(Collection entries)
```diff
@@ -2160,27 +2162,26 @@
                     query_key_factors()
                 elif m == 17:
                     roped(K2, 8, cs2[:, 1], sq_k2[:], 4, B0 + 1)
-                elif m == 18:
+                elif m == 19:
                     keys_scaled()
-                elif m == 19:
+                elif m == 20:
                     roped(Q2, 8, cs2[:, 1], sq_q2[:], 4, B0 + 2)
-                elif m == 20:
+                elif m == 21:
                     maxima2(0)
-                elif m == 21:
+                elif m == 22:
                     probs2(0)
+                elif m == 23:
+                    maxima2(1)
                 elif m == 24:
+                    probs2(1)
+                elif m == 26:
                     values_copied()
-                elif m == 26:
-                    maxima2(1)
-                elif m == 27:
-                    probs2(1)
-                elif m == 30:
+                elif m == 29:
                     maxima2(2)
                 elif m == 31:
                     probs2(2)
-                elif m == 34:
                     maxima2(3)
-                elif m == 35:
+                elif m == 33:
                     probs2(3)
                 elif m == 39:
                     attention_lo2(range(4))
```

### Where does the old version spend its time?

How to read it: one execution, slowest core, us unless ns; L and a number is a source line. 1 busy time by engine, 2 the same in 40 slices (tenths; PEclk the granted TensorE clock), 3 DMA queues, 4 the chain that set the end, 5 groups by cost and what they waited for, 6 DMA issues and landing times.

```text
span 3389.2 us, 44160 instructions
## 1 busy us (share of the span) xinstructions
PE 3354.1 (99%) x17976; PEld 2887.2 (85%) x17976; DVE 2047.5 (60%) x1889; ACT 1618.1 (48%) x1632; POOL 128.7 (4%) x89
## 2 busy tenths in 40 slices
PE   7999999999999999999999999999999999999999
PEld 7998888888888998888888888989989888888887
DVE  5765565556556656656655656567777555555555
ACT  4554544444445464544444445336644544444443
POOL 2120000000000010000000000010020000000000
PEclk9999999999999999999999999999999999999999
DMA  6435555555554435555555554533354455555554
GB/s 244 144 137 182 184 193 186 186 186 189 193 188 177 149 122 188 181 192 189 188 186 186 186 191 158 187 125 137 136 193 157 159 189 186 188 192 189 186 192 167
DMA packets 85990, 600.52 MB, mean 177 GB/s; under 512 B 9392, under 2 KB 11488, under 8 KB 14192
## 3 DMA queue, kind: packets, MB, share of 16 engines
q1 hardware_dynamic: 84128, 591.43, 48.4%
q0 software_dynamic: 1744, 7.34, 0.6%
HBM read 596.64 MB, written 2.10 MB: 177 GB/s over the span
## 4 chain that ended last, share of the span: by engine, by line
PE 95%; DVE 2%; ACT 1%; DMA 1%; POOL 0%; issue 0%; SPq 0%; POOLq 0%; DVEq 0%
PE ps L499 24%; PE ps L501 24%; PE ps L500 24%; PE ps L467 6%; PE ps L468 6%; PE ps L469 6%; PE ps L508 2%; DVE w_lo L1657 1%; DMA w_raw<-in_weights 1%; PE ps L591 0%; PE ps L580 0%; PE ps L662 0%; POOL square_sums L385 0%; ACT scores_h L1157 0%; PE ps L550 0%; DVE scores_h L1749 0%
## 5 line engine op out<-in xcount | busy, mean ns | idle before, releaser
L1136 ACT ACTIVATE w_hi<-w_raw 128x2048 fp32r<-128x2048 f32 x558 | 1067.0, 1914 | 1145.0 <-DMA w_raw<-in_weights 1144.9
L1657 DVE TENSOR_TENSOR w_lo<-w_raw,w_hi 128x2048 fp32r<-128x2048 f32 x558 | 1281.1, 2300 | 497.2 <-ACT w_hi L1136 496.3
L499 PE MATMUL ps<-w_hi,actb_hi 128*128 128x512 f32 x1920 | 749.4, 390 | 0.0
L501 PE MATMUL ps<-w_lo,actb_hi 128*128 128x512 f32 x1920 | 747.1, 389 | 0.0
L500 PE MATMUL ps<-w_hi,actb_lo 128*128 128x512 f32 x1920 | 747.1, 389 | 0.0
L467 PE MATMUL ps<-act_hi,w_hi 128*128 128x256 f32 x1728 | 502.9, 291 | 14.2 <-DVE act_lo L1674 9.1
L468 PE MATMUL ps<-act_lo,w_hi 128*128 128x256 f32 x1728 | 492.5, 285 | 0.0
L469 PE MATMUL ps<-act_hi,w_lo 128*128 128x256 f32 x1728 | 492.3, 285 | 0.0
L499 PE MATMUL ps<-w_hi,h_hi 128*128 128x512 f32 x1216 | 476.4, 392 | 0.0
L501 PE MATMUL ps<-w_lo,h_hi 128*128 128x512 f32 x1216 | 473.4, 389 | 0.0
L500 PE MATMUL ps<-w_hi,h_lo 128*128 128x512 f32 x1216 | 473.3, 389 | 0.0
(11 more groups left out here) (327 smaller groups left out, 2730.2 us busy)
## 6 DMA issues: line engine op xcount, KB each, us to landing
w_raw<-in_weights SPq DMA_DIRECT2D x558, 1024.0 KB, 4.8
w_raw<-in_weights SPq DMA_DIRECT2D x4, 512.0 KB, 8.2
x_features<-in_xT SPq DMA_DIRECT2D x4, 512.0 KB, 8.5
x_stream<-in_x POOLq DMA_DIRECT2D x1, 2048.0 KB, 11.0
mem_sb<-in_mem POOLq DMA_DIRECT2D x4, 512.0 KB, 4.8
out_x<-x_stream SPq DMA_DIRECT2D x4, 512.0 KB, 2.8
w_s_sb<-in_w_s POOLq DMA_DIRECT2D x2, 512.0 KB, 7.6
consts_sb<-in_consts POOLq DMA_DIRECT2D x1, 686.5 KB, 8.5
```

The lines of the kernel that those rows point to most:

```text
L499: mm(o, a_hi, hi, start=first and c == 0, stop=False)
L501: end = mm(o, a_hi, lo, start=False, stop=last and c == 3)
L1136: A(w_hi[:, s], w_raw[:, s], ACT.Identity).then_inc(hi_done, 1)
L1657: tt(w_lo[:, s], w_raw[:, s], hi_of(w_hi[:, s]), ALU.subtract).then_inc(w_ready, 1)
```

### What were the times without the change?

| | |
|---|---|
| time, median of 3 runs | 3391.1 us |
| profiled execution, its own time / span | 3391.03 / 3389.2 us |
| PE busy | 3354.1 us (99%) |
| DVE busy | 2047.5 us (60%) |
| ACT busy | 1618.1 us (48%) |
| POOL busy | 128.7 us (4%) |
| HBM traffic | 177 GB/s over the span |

INSTRUCTIONS TO FOLLOW – When you reach the end of the data, retype all of it exactly.

TASK OUTPUT –
```diff
@@ -2160,27 +2162,26 @@
                     query_key_factors()
                 elif m == 17:
                     roped(K2, 8, cs2[:, 1], sq_k2[:], 4, B0 + 1)
-                elif m == 18:
+                elif m == 19:
                     keys_scaled()
-                elif m == 19:
+                elif m == 20:
                     roped(Q2, 8, cs2[:, 1], sq_q2[:], 4, B0 + 2)
-                elif m == 20:
+                elif m == 21:
                     maxima2(0)
-                elif m == 21:
+                elif m == 22:
                     probs2(0)
+                elif m == 23:
+                    maxima2(1)
                 elif m == 24:
+                    probs2(1)
+                elif m == 26:
                     values_copied()
-                elif m == 26:
-                    maxima2(1)
-                elif m == 27:
-                    probs2(1)
-                elif m == 30:
+                elif m == 29:
                     maxima2(2)
                 elif m == 31:
                     probs2(2)
-                elif m == 34:
                     maxima2(3)
-                elif m == 35:
+                elif m == 33:
                     probs2(3)
                 elif m == 39:
                     attention_lo2(range(4))
```

### Where does the old version spend its time?

How to read it: one execution, slowest core, us unless ns; L and a number is a source line. 1 busy time by engine, 2 the same in 40 slices (tenths; PEclk the granted TensorE clock), 3 DMA queues, 4 the chain that set the end, 5 groups by cost and what they waited for, 6 DMA issues and landing times.

```text
span 3389.2 us, 44160 instructions
## 1 busy us (share of the span) xinstructions
PE 3354.1 (99%) x17976; PEld 2887.2 (85%) x17976; DVE 2047.5 (60%) x1889; ACT 1618.1 (48%) x1632; POOL 128.7 (4%) x89
## 2 busy tenths in 40 slices
PE   7999999999999999999999999999999999999999
PEld 7998888888888998888888888989989888888887
DVE  5765565556556656656655656567777555555555
ACT  4554544444445464544444445336644544444443
POOL 2120000000000010000000000010020000000000
PEclk9999999999999999999999999999999999999999
DMA  6435555555554435555555554533354455555554
GB/s 244 144 137 182 184 193 186 186 186 189 193 188 177 149 122 188 181 192 189 188 186 186 186 191 158 187 125 137 136 193 157 159 189 186 188 192 189 186 192 167
DMA packets 85990, 600.52 MB, mean 177 GB/s; under 512 B 9392, under 2 KB 11488, under 8 KB 14192
## 3 DMA queue, kind: packets, MB, share of 16 engines
q1 hardware_dynamic: 84128, 591.43, 48.4%
q0 software_dynamic: 1744, 7.34, 0.6%
HBM read 596.64 MB, written 2.10 MB: 177 GB/s over the span
## 4 chain that ended last, share of the span: by engine, by line
PE 95%; DVE 2%; ACT 1%; DMA 1%; POOL 0%; issue 0%; SPq 0%; POOLq 0%; DVEq 0%
PE ps L499 24%; PE ps L501 24%; PE ps L500 24%; PE ps L467 6%; PE ps L468 6%; PE ps L469 6%; PE ps L508 2%; DVE w_lo L1657 1%; DMA w_raw<-in_weights 1%; PE ps L591 0%; PE ps L580 0%; PE ps L662 0%; POOL square_sums L385 0%; ACT scores_h L1157 0%; PE ps L550 0%; DVE scores_h L1749 0%
## 5 line engine op out<-in xcount | busy, mean ns | idle before, releaser
L1136 ACT ACTIVATE w_hi<-w_raw 128x2048 fp32r<-128x2048 f32 x558 | 1067.0, 1914 | 1145.0 <-DMA w_raw<-in_weights 1144.9
L1657 DVE TENSOR_TENSOR w_lo<-w_raw,w_hi 128x2048 fp32r<-128x2048 f32 x558 | 1281.1, 2300 | 497.2 <-ACT w_hi L1136 496.3
L499 PE MATMUL ps<-w_hi,actb_hi 128*128 128x512 f32 x1920 | 749.4, 390 | 0.0
L501 PE MATMUL ps<-w_lo,actb_hi 128*128 128x512 f32 x1920 | 747.1, 389 | 0.0
L500 PE MATMUL ps<-w_hi,actb_lo 128*128 128x512 f32 x1920 | 747.1, 389 | 0.0
L467 PE MATMUL ps<-act_hi,w_hi 128*128 128x256 f32 x1728 | 502.9, 291 | 14.2 <-DVE act_lo L1674 9.1
L468 PE MATMUL ps<-act_lo,w_hi 128*128 128x256 f32 x1728 | 492.5, 285 | 0.0
L469 PE MATMUL ps<-act_hi,w_lo 128*128 128x256 f32 x1728 | 492.3, 285 | 0.0
L499 PE MATMUL ps<-w_hi,h_hi 128*128 128x512 f32 x1216 | 476.4, 392 | 0.0
L501 PE MATMUL ps<-w_lo,h_hi 128*128 128x512 f32 x1216 | 473.4, 389 | 0.0
L500 PE MATMUL ps<-w_hi,h_lo 128*128 128x512 f32 x1216 | 473.3, 389 | 0.0
(11 more groups left out here) (327 smaller groups left out, 2730.2 us busy)
## 6 DMA issues: line engine op xcount, KB each, us to landing
w_raw<-in_weights SPq DMA_DIRECT2D x558, 1024.0 KB, 4.8
w_raw<-in_weights SPq DMA_DIRECT2D x4, 512.0 KB, 8.2
x_features<-in_xT SPq DMA_DIRECT2D x4, 512.0 KB, 8.5
x_stream<-in_x POOLq DMA_DIRECT2D x1, 2048.0 KB, 11.0
mem_sb<-in_mem POOLq DMA_DIRECT2D x4, 512.0 KB, 4.8
out_x<-x_stream SPq DMA_DIRECT2D x4, 512.0 KB, 2.8
w_s_sb<-in_w_s POOLq DMA_DIRECT2D x2, 512.0 KB, 7.6
consts_sb<-in_consts POOLq DMA_DIRECT2D x1, 686.5 KB, 8.5
```

The lines of the kernel that those rows point to most:

```text
L499: mm(o, a_hi, hi, start=first and c == 0, stop=False)
L501: end = mm(o, a_hi, lo, start=False, stop=last and c == 3)
L1136: A(w_hi[:, s], w_raw[:, s], ACT.Identity).then_inc(hi_done, 1)
L1657: tt(w_lo[:, s], w_raw[:, s], hi_of(w_hi[:, s]), ALU.subtract).then_inc(w_ready, 1)
```

### What were the times without the change?

| | |
|---|---|
| time, median of 3 runs | 3391.1 us |
| profiled execution, its own time / span | 3391.03 / 3389.2 us |
| PE busy | 3354.1 us (99%) |
| DVE busy | 2047.5 us (60%) |
| ACT busy | 1618.1 us (48%) |
| POOL busy | 128.7 us (4%) |
| HBM traffic | 177 GB/s over the span |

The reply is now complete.